What you will do –
Output the entries below exactly, from the first line to the line holding "per core. Closed.", both included.

------ Data provided

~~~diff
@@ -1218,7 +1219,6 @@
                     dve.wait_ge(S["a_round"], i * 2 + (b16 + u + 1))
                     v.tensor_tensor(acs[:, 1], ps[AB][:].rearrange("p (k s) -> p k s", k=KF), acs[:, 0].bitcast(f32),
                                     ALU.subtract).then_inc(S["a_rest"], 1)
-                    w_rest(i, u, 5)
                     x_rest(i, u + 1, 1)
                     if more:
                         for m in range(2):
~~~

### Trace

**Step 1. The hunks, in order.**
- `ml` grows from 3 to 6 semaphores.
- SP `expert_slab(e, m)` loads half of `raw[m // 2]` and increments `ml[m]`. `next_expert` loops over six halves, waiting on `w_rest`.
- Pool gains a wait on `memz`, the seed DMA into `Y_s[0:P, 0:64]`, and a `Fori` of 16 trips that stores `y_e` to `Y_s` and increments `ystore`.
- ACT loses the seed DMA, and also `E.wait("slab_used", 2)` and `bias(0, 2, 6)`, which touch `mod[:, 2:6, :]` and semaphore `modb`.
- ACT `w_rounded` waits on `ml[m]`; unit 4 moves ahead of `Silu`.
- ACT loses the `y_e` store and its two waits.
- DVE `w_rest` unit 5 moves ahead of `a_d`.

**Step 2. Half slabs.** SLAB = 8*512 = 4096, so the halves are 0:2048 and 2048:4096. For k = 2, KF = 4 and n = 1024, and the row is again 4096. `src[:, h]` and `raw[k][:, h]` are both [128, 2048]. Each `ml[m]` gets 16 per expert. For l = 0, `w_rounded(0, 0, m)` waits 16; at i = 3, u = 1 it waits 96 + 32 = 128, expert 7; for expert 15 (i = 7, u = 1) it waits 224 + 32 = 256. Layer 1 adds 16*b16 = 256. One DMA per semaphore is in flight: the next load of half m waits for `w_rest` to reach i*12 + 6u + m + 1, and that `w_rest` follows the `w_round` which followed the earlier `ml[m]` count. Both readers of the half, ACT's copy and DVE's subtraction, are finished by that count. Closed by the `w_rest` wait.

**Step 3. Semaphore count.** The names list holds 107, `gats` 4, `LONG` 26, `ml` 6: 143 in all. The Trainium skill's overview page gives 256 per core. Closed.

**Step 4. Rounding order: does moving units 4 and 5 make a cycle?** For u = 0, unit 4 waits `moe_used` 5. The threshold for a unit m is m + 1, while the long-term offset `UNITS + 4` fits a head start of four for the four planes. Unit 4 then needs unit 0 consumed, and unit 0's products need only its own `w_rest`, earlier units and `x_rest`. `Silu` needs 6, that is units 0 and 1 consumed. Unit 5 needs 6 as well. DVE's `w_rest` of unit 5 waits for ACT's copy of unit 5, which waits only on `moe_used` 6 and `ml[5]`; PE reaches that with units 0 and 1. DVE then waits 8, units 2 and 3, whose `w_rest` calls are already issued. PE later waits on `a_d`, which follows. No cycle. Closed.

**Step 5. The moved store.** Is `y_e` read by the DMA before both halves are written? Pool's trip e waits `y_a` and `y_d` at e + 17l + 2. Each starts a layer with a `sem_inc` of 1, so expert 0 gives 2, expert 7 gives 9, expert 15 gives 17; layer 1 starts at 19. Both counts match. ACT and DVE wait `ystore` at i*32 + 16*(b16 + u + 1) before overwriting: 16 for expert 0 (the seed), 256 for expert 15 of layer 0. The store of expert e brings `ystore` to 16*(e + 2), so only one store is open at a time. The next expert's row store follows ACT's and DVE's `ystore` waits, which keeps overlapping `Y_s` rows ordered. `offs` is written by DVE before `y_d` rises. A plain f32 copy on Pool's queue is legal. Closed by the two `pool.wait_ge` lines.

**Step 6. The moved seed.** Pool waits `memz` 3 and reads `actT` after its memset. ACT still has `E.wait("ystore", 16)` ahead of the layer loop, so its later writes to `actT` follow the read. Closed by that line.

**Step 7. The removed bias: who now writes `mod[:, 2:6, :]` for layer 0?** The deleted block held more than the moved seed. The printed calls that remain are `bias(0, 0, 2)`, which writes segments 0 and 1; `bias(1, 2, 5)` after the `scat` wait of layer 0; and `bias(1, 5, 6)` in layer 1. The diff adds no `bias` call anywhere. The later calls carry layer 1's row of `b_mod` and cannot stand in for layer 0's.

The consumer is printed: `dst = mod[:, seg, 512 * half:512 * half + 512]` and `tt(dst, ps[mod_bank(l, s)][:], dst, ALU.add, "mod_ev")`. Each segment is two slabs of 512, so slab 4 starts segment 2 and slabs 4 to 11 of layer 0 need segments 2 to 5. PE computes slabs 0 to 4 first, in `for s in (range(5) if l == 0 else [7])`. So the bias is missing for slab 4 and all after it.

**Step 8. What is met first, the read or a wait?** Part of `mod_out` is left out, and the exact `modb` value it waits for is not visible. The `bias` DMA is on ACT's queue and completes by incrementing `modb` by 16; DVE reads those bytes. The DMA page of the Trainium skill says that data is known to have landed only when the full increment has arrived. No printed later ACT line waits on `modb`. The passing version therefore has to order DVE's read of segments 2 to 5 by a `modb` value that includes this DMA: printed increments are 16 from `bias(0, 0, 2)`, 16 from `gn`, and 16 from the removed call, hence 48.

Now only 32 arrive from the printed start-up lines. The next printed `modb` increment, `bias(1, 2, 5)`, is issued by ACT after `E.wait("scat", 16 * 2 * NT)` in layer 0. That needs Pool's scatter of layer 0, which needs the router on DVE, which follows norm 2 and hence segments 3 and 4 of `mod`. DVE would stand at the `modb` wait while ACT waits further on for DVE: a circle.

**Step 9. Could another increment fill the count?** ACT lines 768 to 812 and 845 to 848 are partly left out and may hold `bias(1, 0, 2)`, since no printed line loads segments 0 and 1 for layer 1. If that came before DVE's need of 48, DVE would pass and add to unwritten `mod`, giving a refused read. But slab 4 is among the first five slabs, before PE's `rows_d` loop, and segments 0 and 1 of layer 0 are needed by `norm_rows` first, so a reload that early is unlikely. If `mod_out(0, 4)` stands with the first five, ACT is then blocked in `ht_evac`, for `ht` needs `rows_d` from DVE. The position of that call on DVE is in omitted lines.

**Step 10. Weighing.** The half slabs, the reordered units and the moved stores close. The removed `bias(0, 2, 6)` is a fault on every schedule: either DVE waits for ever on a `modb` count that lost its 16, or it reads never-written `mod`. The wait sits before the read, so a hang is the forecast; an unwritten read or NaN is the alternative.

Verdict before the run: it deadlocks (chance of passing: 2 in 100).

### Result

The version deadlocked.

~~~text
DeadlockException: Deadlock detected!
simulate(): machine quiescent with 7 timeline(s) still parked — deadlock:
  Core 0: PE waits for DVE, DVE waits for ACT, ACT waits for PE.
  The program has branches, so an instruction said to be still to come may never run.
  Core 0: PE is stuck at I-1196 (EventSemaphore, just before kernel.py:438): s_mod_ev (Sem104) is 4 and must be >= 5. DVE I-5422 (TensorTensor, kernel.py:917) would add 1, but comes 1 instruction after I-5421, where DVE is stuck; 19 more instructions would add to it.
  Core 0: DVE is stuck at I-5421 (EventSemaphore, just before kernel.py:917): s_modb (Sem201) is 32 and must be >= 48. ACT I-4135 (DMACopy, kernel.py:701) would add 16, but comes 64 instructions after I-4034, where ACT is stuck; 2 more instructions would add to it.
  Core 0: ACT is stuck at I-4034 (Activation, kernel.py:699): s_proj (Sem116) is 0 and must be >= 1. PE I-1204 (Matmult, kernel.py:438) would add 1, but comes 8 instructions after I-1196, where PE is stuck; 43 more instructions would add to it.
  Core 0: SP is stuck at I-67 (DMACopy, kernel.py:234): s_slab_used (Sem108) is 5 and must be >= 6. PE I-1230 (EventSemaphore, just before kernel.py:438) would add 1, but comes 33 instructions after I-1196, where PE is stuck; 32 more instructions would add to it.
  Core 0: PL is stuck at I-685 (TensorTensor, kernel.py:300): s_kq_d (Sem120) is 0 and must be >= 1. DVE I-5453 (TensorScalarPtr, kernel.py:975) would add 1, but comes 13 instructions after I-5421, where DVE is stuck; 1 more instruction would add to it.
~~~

------------

Result for this task –
~~~diff
@@ -1218,7 +1219,6 @@
                     dve.wait_ge(S["a_round"], i * 2 + (b16 + u + 1))
                     v.tensor_tensor(acs[:, 1], ps[AB][:].rearrange("p (k s) -> p k s", k=KF), acs[:, 0].bitcast(f32),
                                     ALU.subtract).then_inc(S["a_rest"], 1)
-                    w_rest(i, u, 5)
                     x_rest(i, u + 1, 1)
                     if more:
                         for m in range(2):
~~~

### Trace

**Step 1. The hunks, in order.**
- `ml` grows from 3 to 6 semaphores.
- SP `expert_slab(e, m)` loads half of `raw[m // 2]` and increments `ml[m]`. `next_expert` loops over six halves, waiting on `w_rest`.
- Pool gains a wait on `memz`, the seed DMA into `Y_s[0:P, 0:64]`, and a `Fori` of 16 trips that stores `y_e` to `Y_s` and increments `ystore`.
- ACT loses the seed DMA, and also `E.wait("slab_used", 2)` and `bias(0, 2, 6)`, which touch `mod[:, 2:6, :]` and semaphore `modb`.
- ACT `w_rounded` waits on `ml[m]`; unit 4 moves ahead of `Silu`.
- ACT loses the `y_e` store and its two waits.
- DVE `w_rest` unit 5 moves ahead of `a_d`.

**Step 2. Half slabs.** SLAB = 8*512 = 4096, so the halves are 0:2048 and 2048:4096. For k = 2, KF = 4 and n = 1024, and the row is again 4096. `src[:, h]` and `raw[k][:, h]` are both [128, 2048]. Each `ml[m]` gets 16 per expert. For l = 0, `w_rounded(0, 0, m)` waits 16; at i = 3, u = 1 it waits 96 + 32 = 128, expert 7; for expert 15 (i = 7, u = 1) it waits 224 + 32 = 256. Layer 1 adds 16*b16 = 256. One DMA per semaphore is in flight: the next load of half m waits for `w_rest` to reach i*12 + 6u + m + 1, and that `w_rest` follows the `w_round` which followed the earlier `ml[m]` count. Both readers of the half, ACT's copy and DVE's subtraction, are finished by that count. Closed by the `w_rest` wait.

**Step 3. Semaphore count.** The names list holds 107, `gats` 4, `LONG` 26, `ml` 6: 143 in all. The Trainium skill's overview page gives 256 per core. Closed.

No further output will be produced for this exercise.